Stored data
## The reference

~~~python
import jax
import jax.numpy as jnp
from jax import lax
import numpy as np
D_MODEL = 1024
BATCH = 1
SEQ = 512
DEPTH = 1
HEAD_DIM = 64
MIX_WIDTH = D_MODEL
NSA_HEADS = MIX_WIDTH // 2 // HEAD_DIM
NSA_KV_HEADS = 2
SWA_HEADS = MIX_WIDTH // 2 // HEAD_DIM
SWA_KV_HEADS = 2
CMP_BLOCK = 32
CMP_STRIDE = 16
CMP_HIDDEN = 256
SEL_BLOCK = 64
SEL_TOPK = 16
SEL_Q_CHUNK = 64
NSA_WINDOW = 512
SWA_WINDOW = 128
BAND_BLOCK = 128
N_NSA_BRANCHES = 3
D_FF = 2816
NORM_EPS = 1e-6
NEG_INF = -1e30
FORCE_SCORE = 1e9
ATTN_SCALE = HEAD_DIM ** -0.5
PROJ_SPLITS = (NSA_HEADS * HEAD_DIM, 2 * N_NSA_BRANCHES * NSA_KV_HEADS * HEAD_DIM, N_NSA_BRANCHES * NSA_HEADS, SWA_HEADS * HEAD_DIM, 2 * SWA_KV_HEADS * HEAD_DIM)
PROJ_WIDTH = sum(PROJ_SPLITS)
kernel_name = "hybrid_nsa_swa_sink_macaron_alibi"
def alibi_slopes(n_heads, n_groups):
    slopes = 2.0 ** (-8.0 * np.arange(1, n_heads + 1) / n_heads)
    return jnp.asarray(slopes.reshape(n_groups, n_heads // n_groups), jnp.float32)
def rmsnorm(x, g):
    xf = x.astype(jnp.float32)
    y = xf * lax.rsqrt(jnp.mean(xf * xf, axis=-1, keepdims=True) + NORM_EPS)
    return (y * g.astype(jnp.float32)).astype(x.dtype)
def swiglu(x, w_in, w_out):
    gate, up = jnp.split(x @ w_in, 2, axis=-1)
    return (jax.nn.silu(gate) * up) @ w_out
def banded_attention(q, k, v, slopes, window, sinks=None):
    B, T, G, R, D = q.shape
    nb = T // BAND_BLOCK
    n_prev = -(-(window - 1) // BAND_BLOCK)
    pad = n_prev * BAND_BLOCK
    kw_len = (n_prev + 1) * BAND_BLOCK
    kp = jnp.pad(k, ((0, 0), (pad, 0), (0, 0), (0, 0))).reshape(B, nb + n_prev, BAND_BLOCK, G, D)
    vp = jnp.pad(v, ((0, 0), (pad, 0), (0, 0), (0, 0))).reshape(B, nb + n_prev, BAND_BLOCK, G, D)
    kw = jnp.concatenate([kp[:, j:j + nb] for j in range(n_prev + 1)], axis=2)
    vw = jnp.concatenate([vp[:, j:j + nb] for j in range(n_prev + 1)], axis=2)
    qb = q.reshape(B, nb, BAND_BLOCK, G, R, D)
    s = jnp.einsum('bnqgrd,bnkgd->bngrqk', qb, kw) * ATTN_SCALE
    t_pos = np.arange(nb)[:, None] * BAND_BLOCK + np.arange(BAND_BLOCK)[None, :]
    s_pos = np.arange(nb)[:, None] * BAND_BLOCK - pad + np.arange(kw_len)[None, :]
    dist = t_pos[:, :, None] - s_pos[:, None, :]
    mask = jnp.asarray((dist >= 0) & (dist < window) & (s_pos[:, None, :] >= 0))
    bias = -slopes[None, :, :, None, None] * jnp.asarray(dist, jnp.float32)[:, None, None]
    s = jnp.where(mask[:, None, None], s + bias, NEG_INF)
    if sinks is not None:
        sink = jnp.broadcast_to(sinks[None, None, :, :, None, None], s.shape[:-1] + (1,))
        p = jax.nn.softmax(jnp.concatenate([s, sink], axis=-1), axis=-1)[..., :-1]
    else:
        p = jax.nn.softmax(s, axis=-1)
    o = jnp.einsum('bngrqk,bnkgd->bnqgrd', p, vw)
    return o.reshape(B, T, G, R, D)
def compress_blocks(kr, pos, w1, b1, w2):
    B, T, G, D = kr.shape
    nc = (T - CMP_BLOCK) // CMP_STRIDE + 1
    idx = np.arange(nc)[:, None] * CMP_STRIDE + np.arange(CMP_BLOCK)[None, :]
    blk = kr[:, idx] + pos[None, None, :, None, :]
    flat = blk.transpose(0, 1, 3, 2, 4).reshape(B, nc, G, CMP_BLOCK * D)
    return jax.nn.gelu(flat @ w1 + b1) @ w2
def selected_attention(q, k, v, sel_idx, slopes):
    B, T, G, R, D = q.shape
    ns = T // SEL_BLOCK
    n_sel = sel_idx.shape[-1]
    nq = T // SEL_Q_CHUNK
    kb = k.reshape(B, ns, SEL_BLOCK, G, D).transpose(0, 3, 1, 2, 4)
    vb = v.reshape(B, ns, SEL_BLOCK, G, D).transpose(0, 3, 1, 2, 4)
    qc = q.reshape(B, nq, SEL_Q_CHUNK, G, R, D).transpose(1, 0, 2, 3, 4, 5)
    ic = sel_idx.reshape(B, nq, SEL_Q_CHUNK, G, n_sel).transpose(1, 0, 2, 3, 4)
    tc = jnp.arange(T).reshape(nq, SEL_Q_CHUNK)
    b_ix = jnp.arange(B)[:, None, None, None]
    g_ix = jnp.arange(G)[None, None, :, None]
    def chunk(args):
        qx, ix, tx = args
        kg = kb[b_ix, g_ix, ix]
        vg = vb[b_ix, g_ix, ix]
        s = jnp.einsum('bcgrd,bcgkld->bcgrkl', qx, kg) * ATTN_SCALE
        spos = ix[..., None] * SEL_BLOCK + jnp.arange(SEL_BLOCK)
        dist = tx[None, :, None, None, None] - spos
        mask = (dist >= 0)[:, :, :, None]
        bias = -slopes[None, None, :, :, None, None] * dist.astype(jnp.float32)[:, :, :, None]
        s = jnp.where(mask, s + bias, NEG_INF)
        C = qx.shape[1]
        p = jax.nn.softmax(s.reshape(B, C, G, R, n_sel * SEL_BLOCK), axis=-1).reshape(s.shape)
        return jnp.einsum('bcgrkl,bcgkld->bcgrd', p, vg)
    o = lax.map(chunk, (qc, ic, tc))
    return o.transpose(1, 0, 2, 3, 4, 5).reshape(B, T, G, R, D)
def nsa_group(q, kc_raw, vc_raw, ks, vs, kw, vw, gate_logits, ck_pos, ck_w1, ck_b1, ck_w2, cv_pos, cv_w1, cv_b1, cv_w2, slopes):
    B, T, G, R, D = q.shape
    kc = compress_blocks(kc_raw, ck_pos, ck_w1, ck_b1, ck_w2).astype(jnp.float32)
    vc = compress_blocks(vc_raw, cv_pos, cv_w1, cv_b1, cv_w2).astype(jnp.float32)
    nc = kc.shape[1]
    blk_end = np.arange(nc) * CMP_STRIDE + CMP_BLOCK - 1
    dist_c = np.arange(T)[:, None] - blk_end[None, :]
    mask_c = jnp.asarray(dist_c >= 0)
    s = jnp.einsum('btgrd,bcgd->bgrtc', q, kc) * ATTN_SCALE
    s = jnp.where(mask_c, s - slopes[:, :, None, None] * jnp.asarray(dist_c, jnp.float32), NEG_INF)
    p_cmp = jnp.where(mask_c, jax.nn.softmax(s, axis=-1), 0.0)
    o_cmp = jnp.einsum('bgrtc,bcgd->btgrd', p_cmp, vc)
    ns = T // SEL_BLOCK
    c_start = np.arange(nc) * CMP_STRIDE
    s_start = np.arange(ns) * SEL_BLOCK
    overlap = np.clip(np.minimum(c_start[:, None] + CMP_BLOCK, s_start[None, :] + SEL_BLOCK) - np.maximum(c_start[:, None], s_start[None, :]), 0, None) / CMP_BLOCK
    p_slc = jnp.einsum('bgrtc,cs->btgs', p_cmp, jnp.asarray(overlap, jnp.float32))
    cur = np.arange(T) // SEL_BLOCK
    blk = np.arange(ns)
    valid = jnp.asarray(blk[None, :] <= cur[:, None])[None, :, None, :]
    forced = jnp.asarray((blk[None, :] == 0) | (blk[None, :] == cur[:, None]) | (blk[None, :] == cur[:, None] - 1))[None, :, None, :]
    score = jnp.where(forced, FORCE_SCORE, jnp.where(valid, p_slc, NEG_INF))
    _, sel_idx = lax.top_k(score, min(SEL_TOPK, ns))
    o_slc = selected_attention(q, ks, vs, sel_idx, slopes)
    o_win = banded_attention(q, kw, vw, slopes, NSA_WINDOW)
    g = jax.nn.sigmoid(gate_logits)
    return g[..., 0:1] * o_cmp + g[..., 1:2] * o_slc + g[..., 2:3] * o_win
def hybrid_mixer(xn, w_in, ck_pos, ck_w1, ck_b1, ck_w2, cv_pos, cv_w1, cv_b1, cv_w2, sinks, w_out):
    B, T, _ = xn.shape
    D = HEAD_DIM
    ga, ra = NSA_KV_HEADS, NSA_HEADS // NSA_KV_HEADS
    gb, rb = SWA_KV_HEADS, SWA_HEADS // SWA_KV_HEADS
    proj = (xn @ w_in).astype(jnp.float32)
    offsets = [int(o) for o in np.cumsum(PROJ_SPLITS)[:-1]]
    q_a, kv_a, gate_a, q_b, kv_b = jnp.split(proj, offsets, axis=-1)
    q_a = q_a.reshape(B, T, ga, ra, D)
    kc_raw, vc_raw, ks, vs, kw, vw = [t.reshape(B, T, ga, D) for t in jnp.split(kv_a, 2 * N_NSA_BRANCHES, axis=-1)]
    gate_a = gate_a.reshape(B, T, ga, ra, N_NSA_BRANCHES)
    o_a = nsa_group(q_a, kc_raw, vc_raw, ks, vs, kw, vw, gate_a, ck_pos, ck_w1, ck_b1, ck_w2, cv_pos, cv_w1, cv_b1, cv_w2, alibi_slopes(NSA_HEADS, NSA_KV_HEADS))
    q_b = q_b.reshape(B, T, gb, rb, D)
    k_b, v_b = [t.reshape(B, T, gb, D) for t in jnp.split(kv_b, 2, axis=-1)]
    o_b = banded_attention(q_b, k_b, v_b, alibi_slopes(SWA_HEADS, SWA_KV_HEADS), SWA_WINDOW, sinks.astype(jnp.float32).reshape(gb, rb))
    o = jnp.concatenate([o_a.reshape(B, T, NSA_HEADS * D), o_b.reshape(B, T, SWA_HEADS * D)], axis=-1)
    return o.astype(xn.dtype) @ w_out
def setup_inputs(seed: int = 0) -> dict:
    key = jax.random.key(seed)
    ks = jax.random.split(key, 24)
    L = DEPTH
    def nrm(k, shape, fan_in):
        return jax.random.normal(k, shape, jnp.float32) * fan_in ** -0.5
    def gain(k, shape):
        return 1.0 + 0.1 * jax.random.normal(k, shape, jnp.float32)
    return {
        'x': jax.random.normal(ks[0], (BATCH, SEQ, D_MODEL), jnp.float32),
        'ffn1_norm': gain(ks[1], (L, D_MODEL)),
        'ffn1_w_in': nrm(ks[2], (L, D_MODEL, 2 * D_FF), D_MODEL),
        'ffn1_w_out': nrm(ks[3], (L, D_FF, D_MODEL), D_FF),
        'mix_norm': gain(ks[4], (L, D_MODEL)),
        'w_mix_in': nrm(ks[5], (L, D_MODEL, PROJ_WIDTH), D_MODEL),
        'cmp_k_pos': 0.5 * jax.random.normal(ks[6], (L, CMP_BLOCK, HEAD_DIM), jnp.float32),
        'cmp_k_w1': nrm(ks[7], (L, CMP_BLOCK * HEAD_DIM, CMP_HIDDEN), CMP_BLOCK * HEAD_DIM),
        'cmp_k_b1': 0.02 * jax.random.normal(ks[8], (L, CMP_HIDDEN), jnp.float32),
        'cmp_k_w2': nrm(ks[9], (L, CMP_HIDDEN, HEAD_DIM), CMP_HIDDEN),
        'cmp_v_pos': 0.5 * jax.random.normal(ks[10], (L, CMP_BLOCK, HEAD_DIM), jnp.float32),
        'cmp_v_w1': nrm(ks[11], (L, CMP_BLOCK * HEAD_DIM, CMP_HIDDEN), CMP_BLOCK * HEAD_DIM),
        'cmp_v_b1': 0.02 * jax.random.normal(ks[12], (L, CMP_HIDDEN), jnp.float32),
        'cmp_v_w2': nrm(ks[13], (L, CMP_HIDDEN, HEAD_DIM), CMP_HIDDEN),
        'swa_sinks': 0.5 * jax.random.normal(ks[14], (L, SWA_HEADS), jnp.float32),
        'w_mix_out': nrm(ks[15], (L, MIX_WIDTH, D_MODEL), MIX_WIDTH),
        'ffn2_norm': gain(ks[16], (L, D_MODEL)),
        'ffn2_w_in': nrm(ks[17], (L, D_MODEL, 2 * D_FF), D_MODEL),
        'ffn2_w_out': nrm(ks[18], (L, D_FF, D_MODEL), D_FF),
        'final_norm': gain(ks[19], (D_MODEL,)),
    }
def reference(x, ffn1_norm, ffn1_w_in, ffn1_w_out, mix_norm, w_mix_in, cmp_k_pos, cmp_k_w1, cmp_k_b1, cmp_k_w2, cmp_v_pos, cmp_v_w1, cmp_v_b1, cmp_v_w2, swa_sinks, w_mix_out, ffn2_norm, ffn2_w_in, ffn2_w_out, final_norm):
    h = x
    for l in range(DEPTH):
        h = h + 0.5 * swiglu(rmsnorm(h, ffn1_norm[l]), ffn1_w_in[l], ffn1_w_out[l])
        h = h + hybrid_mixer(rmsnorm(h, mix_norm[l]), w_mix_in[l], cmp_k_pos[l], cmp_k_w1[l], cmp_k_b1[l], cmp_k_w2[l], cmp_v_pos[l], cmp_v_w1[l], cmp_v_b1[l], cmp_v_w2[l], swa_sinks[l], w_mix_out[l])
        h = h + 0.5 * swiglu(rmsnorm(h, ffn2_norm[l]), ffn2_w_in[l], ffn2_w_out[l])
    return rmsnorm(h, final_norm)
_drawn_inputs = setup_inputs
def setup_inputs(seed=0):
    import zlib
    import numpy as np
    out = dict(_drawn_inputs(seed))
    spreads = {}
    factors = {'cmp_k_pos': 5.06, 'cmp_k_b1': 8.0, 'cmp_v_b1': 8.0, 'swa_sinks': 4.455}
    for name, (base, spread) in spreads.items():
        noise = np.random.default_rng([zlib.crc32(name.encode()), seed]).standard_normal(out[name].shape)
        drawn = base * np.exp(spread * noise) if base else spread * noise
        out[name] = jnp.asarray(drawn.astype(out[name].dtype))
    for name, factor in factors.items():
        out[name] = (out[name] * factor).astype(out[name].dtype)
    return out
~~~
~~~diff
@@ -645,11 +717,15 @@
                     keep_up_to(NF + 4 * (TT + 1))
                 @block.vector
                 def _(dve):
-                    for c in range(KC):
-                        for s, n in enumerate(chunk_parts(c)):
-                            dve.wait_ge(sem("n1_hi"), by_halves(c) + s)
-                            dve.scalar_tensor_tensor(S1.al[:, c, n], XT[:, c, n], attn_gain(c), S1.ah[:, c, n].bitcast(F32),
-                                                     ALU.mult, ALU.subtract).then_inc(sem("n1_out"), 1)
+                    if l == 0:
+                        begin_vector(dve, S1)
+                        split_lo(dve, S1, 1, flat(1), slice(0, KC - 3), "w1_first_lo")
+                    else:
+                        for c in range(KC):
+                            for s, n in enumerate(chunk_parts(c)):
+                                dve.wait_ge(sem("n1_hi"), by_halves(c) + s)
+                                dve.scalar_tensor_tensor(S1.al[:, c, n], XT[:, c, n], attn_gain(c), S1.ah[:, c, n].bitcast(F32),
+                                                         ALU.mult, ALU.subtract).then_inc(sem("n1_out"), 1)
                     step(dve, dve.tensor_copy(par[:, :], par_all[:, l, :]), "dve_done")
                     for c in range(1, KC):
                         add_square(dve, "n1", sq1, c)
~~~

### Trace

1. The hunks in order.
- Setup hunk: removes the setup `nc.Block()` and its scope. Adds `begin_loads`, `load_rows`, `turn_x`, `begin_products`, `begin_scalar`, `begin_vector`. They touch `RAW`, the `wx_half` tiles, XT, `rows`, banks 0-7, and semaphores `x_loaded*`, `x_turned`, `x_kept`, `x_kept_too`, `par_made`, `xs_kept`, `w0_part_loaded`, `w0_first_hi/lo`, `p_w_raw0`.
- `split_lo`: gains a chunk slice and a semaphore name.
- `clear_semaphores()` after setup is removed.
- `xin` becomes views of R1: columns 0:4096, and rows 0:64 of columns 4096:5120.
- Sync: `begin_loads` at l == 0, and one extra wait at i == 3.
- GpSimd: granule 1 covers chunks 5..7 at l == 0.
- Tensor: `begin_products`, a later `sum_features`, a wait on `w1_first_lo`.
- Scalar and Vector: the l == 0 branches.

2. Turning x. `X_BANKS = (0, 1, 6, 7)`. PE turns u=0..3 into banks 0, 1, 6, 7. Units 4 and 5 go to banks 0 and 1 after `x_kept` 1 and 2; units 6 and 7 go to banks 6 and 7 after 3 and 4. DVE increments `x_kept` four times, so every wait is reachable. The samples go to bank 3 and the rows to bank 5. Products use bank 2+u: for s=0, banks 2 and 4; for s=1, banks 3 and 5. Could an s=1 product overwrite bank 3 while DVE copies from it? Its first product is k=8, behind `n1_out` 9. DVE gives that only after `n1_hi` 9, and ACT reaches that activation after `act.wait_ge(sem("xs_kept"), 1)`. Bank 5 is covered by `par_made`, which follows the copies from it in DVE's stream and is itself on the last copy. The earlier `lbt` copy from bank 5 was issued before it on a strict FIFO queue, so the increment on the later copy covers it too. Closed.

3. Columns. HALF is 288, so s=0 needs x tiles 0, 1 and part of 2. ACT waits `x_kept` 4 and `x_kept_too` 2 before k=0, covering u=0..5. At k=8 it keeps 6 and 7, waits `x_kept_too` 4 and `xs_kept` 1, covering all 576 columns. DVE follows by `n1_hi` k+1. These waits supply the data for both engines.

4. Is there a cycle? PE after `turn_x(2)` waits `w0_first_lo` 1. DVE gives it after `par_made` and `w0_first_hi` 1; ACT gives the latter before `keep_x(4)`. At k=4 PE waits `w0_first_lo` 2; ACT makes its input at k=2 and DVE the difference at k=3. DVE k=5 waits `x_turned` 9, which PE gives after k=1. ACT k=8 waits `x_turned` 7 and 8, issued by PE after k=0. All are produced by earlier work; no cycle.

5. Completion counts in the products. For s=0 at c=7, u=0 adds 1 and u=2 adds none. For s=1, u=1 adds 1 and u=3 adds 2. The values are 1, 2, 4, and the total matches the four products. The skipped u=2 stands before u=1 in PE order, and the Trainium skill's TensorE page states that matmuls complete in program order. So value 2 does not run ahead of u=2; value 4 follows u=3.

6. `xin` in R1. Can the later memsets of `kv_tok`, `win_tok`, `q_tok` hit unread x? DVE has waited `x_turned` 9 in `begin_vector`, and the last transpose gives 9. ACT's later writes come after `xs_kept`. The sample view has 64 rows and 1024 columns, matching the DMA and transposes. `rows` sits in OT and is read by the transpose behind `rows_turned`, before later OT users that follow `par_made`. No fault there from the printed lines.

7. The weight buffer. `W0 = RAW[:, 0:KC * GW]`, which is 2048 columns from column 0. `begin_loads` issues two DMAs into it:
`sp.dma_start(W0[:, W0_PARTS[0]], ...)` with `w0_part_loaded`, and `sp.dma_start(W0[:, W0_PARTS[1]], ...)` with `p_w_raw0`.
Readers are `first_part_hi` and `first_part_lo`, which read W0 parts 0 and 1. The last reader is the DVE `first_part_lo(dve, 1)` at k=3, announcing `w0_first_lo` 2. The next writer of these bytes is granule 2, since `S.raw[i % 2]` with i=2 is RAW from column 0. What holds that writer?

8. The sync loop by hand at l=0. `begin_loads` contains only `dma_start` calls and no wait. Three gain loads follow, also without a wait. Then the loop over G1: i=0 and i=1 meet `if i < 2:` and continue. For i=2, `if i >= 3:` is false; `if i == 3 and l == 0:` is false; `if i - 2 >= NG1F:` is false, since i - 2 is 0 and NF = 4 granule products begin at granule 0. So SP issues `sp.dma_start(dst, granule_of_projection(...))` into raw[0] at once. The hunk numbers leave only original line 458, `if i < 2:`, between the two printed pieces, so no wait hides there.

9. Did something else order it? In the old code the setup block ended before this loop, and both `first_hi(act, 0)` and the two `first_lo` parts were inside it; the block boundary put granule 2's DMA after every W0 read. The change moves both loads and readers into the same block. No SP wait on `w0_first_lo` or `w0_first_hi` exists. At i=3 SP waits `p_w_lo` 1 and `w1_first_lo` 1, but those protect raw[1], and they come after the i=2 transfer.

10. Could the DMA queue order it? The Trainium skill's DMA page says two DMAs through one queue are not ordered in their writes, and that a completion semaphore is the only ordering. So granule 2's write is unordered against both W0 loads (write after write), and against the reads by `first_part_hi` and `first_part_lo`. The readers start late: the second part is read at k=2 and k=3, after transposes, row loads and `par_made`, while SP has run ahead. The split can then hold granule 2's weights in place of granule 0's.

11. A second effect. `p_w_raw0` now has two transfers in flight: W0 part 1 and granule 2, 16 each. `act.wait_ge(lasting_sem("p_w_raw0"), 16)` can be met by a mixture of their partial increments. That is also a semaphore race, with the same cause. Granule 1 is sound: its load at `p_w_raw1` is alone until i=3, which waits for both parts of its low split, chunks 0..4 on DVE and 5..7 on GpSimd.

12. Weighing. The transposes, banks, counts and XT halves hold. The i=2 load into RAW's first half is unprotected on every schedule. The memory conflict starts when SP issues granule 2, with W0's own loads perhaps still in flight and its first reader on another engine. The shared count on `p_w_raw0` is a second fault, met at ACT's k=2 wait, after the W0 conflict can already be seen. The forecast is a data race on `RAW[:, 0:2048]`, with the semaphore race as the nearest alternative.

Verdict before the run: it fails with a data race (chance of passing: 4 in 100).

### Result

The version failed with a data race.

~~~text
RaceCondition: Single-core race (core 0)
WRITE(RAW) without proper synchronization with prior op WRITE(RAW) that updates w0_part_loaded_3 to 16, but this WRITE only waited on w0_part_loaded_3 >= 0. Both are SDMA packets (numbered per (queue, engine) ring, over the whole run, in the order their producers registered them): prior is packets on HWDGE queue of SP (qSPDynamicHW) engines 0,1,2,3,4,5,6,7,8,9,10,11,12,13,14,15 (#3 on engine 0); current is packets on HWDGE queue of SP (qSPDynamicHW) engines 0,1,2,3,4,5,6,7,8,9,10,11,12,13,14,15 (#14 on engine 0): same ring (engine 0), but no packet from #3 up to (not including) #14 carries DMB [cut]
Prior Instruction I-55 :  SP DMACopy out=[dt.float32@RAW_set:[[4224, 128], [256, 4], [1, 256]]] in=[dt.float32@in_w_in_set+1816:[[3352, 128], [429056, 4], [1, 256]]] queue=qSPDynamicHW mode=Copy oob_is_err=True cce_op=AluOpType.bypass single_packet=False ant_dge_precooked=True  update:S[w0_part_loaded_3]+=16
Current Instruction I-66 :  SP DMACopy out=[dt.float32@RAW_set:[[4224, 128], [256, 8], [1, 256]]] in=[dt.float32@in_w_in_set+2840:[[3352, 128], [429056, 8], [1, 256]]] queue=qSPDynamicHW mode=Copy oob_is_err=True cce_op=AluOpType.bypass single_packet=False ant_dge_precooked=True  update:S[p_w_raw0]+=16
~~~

## ASSIGNMENT
Take the records above and return, word for word, only the lines that fall from the line with "- Scalar and Vector: the l == 0 branches." to the line with "3. Columns. HALF", both of them included.

## ANSWER SECTION
- Scalar and Vector: the l == 0 branches.

2. Turning x. `X_BANKS = (0, 1, 6, 7)`. PE turns u=0..3 into banks 0, 1, 6, 7. Units 4 and 5 go to banks 0 and 1 after `x_kept` 1 and 2; units 6 and 7 go to banks 6 and 7 after 3 and 4. DVE increments `x_kept` four times, so every wait is reachable. The samples go to bank 3 and the rows to bank 5. Products use bank 2+u: for s=0, banks 2 and 4; for s=1, banks 3 and 5. Could an s=1 product overwrite bank 3 while DVE copies from it? Its first product is k=8, behind `n1_out` 9. DVE gives that only after `n1_hi` 9, and ACT reaches that activation after `act.wait_ge(sem("xs_kept"), 1)`. Bank 5 is covered by `par_made`, which follows the copies from it in DVE's stream and is itself on the last copy. The earlier `lbt` copy from bank 5 was issued before it on a strict FIFO queue, so the increment on the later copy covers it too. Closed.

3. Columns. HALF is 288, so s=0 needs x tiles 0, 1 and part of 2. ACT waits `x_kept` 4 and `x_kept_too` 2 before k=0, covering u=0..5. At k=8 it keeps 6 and 7, waits `x_kept_too` 4 and `xs_kept` 1, covering all 576 columns. DVE follows by `n1_hi` k+1. These waits supply the data for both engines.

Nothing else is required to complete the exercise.